_Work instructions:_
Could you copy every line of the data that contains "freed"?

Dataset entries
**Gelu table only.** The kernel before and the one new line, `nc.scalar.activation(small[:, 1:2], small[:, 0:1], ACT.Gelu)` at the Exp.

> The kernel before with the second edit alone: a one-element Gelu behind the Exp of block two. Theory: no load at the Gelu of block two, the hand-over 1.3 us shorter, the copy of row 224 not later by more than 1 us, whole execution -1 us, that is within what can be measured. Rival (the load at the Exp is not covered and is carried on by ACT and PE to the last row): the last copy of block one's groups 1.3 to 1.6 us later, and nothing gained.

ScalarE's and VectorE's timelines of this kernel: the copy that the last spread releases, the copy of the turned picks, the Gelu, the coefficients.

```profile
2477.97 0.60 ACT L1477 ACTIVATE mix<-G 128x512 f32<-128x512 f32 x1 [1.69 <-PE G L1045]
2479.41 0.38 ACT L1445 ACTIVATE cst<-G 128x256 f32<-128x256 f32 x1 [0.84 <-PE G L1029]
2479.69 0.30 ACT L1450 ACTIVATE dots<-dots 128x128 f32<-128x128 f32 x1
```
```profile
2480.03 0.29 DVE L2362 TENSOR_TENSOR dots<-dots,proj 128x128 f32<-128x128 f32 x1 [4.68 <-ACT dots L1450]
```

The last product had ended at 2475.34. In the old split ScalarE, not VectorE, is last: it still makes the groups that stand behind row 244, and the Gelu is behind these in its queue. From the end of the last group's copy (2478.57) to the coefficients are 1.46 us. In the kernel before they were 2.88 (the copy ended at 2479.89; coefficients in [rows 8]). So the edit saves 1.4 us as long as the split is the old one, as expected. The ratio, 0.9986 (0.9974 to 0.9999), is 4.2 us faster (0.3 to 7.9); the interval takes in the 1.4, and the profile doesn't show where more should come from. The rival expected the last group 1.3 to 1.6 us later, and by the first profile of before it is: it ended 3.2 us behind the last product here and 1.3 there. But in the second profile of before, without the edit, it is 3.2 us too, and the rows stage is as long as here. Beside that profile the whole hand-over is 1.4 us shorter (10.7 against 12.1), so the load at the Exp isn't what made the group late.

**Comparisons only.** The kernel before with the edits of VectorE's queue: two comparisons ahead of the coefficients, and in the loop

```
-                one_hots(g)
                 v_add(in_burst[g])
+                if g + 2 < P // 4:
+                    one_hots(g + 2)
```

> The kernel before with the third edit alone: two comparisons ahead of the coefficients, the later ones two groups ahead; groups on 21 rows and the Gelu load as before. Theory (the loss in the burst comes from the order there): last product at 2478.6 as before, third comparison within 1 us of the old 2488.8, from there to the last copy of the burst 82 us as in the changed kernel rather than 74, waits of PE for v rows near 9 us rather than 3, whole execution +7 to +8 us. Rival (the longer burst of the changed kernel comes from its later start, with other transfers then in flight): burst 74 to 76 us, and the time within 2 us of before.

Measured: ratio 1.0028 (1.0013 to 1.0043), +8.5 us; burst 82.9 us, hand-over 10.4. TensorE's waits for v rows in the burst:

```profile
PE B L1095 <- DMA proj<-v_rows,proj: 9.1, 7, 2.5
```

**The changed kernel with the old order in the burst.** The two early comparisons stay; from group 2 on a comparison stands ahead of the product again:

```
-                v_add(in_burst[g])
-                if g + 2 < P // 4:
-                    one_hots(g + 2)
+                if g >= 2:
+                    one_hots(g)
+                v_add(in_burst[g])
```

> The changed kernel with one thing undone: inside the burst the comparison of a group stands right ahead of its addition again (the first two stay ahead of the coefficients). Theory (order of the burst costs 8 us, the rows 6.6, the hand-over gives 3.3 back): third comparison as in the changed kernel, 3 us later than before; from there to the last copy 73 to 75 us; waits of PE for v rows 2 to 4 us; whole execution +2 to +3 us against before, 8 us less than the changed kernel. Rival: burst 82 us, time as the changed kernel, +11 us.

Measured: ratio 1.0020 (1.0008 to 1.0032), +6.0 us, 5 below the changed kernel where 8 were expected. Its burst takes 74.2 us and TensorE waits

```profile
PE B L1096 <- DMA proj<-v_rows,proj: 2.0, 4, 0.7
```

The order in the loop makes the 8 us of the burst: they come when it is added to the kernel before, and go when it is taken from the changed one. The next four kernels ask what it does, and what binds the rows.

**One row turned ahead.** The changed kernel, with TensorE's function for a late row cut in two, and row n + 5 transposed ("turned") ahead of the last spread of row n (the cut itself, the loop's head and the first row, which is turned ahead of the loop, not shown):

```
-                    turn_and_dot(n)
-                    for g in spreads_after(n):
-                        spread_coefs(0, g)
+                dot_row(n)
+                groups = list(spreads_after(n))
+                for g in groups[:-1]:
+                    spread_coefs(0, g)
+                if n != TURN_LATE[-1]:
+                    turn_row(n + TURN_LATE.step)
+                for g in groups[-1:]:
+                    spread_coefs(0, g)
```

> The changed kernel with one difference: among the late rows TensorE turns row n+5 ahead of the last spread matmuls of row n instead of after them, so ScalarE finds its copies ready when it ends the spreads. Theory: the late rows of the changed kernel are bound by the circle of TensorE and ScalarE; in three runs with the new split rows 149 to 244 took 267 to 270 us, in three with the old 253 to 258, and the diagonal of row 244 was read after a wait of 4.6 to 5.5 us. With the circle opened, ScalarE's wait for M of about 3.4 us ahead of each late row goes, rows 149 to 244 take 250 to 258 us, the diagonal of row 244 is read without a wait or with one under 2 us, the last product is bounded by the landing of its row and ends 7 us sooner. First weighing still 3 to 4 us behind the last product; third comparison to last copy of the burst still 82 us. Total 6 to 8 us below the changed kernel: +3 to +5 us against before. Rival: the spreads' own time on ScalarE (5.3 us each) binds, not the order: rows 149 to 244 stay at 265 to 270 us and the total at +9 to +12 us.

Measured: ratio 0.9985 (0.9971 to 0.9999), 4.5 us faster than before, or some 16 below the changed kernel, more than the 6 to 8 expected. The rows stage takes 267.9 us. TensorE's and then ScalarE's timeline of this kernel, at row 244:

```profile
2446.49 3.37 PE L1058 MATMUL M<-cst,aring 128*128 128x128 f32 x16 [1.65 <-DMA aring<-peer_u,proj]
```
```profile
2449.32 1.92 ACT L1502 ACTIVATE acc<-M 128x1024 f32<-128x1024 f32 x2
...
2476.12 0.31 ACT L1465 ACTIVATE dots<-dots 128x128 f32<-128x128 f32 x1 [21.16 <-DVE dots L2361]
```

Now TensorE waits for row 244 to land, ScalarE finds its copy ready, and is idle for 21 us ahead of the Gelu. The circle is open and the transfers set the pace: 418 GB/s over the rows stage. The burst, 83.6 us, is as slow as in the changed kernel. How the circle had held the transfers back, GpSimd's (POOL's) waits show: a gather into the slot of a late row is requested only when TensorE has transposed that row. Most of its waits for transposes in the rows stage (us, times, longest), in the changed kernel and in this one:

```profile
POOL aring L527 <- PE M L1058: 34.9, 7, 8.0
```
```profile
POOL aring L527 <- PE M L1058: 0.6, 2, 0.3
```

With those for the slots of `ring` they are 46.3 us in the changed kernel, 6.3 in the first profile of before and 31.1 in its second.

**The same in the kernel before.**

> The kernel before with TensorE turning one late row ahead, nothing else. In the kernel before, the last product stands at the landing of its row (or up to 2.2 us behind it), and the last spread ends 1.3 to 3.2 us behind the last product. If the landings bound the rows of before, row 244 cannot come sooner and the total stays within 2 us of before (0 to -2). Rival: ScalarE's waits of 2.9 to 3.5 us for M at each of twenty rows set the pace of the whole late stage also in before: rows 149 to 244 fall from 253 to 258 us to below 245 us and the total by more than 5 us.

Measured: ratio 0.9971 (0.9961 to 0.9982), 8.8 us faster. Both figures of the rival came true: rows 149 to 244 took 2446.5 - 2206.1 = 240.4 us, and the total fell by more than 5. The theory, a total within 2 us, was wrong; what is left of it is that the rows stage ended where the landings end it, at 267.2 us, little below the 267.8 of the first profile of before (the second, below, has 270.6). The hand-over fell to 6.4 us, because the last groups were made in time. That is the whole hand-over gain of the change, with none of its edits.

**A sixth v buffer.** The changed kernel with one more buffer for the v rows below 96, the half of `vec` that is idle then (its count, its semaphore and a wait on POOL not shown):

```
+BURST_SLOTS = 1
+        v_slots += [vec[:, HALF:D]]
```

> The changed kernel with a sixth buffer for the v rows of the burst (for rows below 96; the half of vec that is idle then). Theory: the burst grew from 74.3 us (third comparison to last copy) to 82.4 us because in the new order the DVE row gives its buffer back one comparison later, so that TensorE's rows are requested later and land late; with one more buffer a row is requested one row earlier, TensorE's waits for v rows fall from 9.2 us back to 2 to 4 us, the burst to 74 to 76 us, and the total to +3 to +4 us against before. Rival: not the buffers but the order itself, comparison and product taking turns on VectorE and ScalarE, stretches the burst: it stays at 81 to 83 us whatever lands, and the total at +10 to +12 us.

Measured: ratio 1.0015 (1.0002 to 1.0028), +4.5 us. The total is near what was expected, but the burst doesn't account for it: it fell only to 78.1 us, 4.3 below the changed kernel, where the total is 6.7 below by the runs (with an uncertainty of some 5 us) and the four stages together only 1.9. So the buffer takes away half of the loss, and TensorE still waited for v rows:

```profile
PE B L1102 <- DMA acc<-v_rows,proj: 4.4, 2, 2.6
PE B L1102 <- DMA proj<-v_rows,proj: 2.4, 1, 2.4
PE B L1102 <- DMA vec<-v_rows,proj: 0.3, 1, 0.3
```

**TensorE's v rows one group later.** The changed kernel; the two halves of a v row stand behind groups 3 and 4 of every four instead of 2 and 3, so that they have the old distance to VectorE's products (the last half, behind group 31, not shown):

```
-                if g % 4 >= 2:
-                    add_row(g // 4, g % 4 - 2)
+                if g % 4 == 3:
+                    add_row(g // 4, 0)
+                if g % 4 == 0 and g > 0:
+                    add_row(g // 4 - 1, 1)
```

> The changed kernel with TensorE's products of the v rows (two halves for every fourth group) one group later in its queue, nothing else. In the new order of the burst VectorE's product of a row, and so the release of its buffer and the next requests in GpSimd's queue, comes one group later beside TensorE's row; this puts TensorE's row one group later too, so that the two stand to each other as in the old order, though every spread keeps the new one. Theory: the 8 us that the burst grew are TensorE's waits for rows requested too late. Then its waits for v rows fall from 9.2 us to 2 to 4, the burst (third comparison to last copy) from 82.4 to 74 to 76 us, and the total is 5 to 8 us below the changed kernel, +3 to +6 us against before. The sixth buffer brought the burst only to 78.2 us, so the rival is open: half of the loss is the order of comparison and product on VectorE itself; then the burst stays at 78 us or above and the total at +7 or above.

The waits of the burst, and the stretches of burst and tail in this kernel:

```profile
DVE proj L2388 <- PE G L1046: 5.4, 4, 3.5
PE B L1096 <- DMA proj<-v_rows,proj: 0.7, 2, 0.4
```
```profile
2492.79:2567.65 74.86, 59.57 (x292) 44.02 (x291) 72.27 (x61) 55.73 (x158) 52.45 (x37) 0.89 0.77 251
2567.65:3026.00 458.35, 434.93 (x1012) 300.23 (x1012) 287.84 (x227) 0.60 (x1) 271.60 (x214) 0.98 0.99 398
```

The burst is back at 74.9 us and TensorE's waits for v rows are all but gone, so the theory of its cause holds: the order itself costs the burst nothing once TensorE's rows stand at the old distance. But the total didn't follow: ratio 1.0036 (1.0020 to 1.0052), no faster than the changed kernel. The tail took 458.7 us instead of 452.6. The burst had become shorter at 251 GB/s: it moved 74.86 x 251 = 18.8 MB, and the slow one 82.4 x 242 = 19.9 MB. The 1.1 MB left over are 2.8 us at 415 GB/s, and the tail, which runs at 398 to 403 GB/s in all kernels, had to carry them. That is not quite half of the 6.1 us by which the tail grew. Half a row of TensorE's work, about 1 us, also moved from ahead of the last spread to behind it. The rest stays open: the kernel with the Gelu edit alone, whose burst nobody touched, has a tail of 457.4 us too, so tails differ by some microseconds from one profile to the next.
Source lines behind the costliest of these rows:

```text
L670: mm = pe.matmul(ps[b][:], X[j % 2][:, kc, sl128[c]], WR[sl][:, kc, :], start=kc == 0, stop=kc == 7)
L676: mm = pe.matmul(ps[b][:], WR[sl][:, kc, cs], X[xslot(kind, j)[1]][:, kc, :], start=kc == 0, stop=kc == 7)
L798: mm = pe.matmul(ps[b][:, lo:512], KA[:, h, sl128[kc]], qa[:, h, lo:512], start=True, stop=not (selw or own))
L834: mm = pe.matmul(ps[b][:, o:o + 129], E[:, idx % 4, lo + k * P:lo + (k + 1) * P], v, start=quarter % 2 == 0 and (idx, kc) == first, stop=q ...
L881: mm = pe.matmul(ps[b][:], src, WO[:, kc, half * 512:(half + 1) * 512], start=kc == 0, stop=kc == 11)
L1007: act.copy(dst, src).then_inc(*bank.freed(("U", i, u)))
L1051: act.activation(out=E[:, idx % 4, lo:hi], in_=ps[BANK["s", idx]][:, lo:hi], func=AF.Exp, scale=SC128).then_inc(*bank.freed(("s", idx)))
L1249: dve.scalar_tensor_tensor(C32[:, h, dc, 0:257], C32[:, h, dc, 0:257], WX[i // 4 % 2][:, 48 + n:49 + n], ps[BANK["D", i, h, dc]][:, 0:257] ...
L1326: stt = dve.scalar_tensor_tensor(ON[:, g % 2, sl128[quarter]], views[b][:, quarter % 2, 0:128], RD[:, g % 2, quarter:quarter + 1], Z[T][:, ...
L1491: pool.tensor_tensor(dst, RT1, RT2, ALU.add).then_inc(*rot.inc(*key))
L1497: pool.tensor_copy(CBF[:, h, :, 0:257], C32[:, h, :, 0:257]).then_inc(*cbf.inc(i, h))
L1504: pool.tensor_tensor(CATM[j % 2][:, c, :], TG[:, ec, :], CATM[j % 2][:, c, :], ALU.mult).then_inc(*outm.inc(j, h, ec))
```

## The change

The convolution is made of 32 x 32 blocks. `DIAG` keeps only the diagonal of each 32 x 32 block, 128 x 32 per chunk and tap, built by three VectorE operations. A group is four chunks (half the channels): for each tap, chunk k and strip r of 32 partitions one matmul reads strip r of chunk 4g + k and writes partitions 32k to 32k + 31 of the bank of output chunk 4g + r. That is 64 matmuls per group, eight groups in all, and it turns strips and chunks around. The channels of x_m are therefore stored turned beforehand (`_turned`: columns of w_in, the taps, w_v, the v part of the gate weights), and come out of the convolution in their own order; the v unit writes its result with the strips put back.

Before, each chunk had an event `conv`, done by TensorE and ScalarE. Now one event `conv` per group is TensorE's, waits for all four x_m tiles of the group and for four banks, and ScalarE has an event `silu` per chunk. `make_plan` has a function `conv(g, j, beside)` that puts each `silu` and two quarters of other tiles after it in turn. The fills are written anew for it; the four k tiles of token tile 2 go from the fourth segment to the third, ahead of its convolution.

_Result of the task:_
L1007: act.copy(dst, src).then_inc(*bank.freed(("U", i, u)))
L1051: act.activation(out=E[:, idx % 4, lo:hi], in_=ps[BANK["s", idx]][:, lo:hi], func=AF.Exp, scale=SC128).then_inc(*bank.freed(("s", idx)))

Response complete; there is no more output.